WORKING DATA START

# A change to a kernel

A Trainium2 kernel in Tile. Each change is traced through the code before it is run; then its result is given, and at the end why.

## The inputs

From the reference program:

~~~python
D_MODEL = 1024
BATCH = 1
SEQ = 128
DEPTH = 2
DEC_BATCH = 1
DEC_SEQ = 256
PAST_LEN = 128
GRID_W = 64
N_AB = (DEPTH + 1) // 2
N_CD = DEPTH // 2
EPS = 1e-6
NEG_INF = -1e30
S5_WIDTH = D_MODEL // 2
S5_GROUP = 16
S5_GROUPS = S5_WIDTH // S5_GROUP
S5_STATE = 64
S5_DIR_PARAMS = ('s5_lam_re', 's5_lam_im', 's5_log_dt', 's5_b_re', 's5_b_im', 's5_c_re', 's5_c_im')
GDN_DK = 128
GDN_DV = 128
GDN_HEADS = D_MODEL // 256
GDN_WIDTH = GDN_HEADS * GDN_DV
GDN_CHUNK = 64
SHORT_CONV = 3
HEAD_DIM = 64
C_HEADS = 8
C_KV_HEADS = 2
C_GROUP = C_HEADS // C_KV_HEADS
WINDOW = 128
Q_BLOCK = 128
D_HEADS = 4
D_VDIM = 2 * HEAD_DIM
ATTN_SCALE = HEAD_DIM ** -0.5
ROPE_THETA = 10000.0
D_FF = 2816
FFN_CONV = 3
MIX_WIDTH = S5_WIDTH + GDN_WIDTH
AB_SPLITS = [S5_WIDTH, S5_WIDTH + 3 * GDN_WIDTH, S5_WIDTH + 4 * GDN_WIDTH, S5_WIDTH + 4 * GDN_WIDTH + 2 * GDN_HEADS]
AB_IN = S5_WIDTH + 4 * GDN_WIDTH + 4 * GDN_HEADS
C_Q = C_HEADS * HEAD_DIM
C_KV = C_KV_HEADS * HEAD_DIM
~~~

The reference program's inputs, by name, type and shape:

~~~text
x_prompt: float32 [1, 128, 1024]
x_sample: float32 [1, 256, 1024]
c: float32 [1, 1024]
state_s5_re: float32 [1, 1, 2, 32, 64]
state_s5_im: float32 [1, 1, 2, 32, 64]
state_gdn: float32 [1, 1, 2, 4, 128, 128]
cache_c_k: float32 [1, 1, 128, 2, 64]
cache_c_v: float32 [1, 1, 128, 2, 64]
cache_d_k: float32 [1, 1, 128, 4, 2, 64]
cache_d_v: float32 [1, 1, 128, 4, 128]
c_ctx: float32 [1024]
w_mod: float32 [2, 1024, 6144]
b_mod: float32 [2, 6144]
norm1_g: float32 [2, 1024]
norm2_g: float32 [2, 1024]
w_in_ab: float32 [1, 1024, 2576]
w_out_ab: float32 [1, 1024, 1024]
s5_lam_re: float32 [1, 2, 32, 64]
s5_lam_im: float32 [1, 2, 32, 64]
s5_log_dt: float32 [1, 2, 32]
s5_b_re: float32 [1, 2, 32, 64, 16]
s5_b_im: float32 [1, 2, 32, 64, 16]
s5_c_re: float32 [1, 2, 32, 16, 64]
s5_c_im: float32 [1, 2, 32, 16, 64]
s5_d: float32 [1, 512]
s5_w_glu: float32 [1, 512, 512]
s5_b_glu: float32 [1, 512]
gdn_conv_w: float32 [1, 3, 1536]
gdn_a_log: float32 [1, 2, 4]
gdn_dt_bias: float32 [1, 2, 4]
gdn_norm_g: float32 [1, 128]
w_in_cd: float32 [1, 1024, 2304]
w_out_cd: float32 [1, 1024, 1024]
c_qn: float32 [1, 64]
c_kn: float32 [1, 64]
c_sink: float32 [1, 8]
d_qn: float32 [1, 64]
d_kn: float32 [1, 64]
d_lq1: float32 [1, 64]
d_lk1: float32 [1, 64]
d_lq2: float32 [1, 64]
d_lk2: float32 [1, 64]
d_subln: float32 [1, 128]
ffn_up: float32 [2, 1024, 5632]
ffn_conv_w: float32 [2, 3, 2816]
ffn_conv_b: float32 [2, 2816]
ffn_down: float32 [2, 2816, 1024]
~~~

WORKING DATA END

All lines above from the one holding "norm2_g: float32 [2, 1024]" to the one holding "gdn_dt_bias: float32 [1, 2, 4]", inclusive, are to be copied exactly; no other line is wanted.

■ **SOLUTION FOR THIS TASK**:
norm2_g: float32 [2, 1024]
w_in_ab: float32 [1, 1024, 2576]
w_out_ab: float32 [1, 1024, 1024]
s5_lam_re: float32 [1, 2, 32, 64]
s5_lam_im: float32 [1, 2, 32, 64]
s5_log_dt: float32 [1, 2, 32]
s5_b_re: float32 [1, 2, 32, 64, 16]
s5_b_im: float32 [1, 2, 32, 64, 16]
s5_c_re: float32 [1, 2, 32, 16, 64]
s5_c_im: float32 [1, 2, 32, 16, 64]
s5_d: float32 [1, 512]
s5_w_glu: float32 [1, 512, 512]
s5_b_glu: float32 [1, 512]
gdn_conv_w: float32 [1, 3, 1536]
gdn_a_log: float32 [1, 2, 4]
gdn_dt_bias: float32 [1, 2, 4]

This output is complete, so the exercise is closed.